(EXERCISE REQUIREMENTS): Starting with the line containing "The version deadlocked." and going on through the line containing "DeadlockException: Deadlock detected!", return the lines of the data below exactly, and only those.

(DATA FOR PROCESSING):
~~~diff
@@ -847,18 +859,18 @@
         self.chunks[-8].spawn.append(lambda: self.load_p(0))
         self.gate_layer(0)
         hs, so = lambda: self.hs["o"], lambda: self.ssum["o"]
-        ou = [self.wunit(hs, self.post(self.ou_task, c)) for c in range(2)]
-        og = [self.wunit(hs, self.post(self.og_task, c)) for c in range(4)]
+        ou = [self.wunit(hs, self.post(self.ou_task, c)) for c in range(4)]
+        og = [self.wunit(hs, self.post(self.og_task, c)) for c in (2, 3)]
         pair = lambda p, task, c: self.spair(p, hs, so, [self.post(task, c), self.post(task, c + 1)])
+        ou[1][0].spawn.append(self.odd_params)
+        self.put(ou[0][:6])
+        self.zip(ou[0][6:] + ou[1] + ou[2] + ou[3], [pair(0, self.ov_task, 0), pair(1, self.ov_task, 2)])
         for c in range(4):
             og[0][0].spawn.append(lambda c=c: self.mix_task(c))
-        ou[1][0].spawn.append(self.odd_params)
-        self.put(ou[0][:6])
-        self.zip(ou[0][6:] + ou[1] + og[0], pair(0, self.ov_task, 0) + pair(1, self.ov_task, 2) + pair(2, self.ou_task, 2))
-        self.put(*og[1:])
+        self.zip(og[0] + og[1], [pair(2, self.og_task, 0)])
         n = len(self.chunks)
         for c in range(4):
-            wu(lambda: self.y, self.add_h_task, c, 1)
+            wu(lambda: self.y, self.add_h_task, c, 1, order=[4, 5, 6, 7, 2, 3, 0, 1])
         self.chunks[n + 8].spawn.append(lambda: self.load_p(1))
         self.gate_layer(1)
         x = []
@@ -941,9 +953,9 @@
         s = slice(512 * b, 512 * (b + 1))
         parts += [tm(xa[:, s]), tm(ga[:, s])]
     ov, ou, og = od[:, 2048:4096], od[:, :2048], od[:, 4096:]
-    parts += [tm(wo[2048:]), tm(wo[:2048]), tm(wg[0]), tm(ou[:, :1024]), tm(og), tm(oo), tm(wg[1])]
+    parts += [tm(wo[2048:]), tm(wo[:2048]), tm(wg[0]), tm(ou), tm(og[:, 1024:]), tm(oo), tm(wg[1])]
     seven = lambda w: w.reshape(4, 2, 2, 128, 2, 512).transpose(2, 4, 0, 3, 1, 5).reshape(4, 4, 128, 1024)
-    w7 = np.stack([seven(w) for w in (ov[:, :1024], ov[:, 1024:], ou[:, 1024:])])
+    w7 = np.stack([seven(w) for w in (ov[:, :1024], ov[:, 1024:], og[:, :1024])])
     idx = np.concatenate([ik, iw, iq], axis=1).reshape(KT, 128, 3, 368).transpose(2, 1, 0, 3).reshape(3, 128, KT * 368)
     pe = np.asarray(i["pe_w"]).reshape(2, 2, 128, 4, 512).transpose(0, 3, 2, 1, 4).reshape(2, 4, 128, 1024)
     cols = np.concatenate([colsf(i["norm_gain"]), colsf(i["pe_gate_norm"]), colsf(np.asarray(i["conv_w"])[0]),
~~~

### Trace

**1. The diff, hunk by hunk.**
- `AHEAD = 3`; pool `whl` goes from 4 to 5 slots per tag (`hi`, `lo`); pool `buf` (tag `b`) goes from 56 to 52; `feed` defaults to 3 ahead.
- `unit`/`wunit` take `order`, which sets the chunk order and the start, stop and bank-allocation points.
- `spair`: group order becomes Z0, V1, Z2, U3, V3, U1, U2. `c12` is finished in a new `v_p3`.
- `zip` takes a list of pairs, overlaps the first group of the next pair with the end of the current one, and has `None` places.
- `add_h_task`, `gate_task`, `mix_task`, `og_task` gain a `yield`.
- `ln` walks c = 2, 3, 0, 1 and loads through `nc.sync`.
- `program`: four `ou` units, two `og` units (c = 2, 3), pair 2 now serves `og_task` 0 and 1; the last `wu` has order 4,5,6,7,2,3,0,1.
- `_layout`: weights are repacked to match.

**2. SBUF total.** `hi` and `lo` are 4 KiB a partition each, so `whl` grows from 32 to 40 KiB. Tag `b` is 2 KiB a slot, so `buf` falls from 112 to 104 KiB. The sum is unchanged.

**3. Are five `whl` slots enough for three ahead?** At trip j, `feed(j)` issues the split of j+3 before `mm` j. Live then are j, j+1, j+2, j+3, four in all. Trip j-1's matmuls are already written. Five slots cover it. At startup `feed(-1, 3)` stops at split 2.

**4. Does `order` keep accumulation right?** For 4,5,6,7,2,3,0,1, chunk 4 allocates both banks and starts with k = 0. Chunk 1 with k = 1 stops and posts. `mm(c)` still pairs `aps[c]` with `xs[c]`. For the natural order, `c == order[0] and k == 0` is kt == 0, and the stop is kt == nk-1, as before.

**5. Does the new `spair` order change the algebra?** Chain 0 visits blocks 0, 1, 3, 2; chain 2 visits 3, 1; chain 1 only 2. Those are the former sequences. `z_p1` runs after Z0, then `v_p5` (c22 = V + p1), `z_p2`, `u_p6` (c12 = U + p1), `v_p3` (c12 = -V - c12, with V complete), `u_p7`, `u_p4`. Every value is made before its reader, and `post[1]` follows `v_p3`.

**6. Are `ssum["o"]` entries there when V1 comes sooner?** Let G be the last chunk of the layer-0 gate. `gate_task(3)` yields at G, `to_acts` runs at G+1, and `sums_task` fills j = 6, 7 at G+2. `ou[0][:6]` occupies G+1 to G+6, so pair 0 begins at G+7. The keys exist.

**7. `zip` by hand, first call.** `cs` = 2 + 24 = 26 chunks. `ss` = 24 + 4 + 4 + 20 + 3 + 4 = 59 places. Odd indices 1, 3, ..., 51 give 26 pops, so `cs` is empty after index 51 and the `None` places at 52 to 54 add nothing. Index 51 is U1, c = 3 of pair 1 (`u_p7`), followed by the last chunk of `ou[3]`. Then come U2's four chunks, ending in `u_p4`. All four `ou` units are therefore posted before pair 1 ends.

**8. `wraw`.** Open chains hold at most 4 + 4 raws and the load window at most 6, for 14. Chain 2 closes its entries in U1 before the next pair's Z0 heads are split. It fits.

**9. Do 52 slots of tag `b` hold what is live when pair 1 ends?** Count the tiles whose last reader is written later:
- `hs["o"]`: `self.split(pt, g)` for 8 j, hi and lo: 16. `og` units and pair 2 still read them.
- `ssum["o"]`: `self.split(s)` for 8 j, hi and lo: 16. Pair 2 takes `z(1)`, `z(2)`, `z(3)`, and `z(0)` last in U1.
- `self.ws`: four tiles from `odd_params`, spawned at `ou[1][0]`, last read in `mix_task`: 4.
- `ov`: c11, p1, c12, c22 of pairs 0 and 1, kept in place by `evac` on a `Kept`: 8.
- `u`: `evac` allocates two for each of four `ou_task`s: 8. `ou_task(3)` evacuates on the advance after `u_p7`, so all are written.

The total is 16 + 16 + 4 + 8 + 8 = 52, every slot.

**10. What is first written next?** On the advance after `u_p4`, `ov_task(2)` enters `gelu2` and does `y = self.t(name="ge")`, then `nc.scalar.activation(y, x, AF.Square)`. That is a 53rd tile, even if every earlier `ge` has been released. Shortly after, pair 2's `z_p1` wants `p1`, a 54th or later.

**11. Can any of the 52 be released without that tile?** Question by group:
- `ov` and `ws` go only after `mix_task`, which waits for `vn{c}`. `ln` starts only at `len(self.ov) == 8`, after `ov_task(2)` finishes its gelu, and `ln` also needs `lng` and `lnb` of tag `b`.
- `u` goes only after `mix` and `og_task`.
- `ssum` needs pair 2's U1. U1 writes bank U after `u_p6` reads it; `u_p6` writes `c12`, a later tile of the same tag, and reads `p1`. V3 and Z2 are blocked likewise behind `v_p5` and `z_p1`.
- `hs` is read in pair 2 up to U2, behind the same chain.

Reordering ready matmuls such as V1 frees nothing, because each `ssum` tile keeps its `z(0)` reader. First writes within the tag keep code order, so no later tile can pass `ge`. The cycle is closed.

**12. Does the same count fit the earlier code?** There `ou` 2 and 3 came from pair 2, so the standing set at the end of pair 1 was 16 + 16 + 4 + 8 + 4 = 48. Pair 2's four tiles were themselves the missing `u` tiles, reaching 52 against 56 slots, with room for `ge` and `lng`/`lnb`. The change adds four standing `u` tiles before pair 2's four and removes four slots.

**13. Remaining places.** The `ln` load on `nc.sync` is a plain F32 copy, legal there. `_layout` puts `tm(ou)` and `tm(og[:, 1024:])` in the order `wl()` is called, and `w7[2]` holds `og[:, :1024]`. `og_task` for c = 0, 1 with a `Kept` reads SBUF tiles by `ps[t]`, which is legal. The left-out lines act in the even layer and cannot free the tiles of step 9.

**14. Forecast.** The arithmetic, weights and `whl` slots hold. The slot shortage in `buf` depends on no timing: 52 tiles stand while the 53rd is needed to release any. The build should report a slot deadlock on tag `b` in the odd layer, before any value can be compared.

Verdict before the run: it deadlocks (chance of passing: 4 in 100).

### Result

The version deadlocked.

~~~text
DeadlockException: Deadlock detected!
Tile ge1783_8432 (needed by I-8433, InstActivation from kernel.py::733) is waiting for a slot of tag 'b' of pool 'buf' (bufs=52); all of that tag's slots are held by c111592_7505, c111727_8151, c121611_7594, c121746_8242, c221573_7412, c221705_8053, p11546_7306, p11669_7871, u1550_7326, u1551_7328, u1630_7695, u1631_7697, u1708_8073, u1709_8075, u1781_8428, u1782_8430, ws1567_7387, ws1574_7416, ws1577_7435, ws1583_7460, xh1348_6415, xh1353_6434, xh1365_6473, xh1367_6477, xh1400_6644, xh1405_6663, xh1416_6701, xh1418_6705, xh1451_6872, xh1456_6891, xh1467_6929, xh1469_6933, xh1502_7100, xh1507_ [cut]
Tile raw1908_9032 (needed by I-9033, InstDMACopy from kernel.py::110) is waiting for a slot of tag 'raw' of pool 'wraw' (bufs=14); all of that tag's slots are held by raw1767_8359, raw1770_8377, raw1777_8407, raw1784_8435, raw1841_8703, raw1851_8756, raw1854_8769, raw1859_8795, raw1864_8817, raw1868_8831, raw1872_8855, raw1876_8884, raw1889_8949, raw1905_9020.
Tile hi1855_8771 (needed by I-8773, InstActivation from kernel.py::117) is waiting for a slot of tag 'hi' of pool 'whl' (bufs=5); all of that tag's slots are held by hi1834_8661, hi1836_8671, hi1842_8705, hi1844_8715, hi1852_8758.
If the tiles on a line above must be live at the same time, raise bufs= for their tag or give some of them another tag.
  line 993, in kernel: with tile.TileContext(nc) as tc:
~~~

(YOUR SOLUTION):
The version deadlocked.

~~~text
DeadlockException: Deadlock detected!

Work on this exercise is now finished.